▶ _EXERCISE DESCRIPTION_
Which lines of the entries contain the string "math"? Please find them and copy them.

***** WORKING DATA

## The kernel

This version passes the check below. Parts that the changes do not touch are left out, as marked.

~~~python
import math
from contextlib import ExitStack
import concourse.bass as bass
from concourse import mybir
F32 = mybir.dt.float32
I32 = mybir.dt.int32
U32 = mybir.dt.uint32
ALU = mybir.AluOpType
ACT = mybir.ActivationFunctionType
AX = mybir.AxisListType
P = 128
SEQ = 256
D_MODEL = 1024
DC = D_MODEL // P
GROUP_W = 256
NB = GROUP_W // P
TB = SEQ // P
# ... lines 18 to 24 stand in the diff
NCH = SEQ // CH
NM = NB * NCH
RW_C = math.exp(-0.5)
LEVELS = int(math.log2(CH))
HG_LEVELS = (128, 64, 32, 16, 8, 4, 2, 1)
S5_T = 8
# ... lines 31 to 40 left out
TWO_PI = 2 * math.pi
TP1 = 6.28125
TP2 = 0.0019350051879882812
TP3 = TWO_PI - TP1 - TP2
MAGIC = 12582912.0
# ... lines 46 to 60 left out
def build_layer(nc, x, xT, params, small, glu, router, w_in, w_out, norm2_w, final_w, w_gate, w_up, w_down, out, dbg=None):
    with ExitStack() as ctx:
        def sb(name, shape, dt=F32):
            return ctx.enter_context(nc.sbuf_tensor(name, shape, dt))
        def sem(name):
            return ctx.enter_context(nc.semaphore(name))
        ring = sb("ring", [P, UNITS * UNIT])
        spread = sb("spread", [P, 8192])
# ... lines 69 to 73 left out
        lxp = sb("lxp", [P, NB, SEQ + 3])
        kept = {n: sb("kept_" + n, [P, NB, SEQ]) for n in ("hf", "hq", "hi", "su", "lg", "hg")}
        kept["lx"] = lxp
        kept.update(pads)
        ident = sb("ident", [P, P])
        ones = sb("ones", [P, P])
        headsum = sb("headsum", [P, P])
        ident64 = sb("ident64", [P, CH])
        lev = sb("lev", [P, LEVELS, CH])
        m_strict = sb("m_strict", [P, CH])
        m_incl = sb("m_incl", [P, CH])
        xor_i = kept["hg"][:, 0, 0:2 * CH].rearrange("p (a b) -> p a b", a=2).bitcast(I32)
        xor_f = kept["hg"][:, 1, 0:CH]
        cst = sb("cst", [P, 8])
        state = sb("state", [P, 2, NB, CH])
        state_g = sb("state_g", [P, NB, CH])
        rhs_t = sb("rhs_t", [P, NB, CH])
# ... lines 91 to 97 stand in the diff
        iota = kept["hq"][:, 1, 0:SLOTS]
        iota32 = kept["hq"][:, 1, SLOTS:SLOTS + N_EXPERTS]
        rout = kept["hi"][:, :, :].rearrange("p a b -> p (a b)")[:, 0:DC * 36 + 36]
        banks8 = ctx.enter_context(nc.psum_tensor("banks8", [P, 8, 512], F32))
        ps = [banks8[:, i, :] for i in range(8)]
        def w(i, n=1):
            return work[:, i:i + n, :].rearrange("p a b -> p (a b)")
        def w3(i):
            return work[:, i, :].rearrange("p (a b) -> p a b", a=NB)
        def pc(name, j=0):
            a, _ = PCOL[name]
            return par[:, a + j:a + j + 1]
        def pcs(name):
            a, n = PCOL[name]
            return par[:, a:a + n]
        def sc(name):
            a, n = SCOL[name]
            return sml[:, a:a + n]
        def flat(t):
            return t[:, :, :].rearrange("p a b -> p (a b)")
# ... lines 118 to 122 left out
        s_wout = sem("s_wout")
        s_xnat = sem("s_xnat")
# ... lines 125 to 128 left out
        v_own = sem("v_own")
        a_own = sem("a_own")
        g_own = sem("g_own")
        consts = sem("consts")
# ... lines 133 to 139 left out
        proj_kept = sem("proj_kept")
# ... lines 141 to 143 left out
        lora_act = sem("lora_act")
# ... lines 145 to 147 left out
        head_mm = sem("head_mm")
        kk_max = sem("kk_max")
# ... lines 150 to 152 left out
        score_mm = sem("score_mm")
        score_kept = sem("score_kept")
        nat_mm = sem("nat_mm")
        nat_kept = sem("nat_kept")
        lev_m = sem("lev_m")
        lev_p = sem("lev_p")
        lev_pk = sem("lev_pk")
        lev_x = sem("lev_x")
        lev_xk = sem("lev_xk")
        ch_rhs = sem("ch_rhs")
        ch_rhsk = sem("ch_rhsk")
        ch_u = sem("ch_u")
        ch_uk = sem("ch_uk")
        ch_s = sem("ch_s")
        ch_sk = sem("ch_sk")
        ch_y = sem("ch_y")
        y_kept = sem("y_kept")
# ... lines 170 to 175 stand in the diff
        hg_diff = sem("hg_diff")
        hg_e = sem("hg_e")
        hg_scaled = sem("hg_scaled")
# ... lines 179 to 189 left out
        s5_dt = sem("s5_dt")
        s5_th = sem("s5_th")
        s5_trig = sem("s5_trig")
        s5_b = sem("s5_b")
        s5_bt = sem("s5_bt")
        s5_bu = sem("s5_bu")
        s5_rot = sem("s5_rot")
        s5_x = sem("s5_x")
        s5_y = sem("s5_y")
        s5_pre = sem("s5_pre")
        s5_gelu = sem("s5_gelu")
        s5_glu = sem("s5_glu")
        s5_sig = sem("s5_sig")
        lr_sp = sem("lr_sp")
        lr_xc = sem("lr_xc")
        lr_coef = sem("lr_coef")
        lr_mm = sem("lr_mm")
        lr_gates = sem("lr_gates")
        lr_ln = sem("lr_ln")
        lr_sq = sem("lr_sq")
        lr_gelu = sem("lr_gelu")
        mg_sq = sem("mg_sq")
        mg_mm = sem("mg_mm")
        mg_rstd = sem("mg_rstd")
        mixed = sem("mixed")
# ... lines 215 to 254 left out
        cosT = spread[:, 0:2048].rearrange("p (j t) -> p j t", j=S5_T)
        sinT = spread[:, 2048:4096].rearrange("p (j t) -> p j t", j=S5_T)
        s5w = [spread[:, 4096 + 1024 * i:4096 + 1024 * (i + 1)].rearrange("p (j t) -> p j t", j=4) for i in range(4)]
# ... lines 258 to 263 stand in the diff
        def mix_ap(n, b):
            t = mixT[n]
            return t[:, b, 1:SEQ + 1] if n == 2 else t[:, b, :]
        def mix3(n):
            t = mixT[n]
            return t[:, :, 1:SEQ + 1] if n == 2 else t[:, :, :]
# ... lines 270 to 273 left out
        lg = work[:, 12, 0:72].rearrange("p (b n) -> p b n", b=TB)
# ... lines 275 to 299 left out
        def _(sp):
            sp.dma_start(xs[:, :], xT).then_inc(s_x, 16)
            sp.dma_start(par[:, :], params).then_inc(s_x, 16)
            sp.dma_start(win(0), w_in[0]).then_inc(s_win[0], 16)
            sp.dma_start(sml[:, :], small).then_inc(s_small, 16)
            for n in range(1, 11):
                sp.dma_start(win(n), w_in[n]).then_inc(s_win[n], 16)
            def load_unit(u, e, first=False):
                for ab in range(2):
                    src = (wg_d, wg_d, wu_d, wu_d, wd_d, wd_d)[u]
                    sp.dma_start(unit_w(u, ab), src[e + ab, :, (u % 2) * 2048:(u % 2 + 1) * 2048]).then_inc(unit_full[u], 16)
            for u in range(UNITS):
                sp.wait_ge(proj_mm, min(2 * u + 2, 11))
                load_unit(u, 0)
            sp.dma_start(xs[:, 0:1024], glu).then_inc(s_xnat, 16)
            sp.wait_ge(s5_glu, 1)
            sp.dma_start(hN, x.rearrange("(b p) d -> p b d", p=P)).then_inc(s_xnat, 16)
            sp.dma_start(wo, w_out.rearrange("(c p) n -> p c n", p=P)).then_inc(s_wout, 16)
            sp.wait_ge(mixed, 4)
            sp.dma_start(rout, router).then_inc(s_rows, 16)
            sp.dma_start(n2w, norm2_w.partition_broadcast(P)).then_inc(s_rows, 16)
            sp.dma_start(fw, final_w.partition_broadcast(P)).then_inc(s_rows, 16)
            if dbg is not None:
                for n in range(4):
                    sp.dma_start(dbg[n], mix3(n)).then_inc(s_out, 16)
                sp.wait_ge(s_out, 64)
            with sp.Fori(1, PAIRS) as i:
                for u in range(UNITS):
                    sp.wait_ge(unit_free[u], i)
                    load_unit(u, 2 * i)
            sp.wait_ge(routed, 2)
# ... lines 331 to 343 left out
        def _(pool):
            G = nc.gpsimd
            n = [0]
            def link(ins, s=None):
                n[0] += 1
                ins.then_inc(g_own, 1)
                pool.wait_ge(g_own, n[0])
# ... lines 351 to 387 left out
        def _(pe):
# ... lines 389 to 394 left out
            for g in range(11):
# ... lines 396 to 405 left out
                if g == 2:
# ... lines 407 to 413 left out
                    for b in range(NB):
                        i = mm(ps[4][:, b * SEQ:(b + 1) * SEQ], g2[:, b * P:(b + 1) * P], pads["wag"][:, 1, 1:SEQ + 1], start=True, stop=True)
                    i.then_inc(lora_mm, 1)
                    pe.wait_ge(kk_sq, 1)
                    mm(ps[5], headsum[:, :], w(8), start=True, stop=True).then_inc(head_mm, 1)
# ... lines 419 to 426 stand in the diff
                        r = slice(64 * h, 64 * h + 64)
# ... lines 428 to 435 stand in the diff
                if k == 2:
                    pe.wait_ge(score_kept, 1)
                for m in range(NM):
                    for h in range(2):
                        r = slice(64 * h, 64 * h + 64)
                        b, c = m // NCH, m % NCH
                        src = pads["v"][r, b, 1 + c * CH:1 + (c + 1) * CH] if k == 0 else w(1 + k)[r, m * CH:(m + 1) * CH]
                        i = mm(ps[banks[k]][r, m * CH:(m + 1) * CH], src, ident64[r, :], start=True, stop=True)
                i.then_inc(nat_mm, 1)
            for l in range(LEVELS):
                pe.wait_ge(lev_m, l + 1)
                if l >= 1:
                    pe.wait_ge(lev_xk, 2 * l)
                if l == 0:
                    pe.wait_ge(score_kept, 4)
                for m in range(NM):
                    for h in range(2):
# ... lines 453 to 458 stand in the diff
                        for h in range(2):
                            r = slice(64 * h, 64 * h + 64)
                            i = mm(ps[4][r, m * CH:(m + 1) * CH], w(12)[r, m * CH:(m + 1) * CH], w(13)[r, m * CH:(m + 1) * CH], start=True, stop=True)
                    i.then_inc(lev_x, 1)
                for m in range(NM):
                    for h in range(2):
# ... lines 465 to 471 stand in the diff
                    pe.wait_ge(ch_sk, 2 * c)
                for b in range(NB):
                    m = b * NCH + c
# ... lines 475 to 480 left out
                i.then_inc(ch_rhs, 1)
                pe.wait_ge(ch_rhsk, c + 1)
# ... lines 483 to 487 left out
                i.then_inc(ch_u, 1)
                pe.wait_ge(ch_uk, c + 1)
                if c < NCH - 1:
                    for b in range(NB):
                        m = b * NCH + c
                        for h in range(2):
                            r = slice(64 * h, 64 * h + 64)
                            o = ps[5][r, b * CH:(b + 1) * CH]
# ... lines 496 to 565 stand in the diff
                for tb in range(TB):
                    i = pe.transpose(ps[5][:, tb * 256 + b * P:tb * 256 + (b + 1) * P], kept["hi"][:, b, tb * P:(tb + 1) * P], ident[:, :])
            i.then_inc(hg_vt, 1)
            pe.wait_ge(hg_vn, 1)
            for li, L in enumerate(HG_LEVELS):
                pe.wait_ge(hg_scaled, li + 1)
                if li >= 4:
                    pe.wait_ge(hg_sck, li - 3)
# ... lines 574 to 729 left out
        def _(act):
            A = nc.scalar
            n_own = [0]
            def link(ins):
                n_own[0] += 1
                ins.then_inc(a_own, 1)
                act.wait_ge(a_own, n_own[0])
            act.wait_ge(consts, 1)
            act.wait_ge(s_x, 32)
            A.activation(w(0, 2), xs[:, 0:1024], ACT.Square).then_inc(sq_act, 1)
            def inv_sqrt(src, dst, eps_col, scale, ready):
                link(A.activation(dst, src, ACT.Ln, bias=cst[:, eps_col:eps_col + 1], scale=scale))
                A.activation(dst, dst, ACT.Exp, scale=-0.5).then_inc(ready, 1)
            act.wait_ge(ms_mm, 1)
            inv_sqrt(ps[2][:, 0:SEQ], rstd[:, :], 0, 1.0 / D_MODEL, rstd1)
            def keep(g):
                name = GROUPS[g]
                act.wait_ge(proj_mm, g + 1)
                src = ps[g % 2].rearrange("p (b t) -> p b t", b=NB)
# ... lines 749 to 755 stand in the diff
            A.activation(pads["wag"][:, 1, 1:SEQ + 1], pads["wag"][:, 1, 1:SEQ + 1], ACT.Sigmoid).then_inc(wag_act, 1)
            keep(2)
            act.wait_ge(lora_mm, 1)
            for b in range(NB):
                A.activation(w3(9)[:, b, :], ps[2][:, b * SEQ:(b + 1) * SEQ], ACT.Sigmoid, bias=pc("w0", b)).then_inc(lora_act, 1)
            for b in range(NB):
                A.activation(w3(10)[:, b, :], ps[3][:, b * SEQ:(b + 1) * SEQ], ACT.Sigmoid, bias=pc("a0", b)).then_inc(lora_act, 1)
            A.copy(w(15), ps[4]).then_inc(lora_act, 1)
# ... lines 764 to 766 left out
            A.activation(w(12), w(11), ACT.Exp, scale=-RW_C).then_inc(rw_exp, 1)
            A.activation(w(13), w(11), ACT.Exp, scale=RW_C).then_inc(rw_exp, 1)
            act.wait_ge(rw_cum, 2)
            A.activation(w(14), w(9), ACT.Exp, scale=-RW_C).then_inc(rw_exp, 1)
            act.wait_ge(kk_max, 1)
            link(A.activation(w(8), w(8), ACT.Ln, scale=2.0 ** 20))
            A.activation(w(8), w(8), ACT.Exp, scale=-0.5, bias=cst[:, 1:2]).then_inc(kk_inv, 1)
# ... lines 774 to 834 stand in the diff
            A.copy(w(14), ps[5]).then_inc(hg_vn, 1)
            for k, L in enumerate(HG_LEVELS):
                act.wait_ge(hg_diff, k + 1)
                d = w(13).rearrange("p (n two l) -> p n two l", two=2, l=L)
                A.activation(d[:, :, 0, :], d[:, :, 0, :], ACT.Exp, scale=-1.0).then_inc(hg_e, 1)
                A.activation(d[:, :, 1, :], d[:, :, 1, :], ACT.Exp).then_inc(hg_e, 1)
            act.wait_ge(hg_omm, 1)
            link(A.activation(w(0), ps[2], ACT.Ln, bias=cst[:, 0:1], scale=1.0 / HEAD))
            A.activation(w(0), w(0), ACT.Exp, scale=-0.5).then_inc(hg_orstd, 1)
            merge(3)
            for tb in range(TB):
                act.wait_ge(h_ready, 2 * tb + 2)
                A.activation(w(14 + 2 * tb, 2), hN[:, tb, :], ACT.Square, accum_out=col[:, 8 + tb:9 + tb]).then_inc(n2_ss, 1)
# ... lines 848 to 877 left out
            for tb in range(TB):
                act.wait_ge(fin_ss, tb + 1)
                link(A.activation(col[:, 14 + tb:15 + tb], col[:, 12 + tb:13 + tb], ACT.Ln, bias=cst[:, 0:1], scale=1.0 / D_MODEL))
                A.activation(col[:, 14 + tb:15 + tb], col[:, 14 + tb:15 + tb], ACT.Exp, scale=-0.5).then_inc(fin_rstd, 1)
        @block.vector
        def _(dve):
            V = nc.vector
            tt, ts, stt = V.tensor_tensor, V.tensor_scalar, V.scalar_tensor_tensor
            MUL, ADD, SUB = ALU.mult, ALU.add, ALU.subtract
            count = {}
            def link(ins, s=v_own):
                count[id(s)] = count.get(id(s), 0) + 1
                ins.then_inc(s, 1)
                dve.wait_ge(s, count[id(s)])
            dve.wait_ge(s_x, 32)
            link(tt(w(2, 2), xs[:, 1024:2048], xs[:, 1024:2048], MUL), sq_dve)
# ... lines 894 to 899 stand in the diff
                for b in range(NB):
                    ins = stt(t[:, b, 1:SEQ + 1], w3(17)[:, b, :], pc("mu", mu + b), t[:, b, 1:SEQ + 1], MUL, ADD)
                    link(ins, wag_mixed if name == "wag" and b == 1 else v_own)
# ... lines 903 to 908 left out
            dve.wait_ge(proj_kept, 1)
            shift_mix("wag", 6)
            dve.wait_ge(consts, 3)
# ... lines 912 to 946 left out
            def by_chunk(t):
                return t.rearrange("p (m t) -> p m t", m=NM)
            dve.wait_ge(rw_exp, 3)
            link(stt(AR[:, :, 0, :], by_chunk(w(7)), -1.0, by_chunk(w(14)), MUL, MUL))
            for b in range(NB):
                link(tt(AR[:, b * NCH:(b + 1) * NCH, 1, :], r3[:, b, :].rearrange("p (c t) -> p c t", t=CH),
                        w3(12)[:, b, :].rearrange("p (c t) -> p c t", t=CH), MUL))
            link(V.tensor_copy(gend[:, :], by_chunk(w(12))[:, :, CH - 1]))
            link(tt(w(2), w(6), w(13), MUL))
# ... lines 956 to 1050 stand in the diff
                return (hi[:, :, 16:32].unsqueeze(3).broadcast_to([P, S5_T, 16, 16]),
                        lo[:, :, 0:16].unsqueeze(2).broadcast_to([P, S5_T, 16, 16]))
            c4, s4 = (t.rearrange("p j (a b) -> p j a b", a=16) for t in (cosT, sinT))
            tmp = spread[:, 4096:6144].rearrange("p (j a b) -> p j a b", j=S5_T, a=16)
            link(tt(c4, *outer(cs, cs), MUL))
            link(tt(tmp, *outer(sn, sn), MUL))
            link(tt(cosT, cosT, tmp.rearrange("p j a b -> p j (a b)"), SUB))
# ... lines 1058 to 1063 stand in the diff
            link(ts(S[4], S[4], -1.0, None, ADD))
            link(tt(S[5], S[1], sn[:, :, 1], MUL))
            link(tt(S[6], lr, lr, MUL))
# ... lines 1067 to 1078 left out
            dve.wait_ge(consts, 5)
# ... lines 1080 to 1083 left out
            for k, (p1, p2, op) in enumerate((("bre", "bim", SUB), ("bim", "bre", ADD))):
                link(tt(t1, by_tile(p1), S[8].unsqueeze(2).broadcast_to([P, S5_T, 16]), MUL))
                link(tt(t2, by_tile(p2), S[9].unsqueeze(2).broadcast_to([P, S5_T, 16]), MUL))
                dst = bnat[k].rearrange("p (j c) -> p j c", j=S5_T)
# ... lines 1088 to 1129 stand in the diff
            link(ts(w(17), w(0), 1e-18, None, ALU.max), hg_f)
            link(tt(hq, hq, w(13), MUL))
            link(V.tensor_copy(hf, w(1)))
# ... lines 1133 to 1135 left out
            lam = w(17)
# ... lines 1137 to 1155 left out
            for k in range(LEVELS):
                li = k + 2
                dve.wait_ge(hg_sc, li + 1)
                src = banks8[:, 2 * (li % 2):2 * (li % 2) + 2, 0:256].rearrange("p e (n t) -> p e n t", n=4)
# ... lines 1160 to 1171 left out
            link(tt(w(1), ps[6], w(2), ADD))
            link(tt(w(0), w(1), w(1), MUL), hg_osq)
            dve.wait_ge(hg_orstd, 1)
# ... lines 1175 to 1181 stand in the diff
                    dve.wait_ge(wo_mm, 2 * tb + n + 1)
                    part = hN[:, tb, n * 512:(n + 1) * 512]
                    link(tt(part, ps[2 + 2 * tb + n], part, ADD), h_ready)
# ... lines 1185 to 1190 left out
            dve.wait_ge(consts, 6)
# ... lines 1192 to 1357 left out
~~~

**********

▶ _WORKED SOLUTION_
import math
RW_C = math.exp(-0.5)
LEVELS = int(math.log2(CH))
TWO_PI = 2 * math.pi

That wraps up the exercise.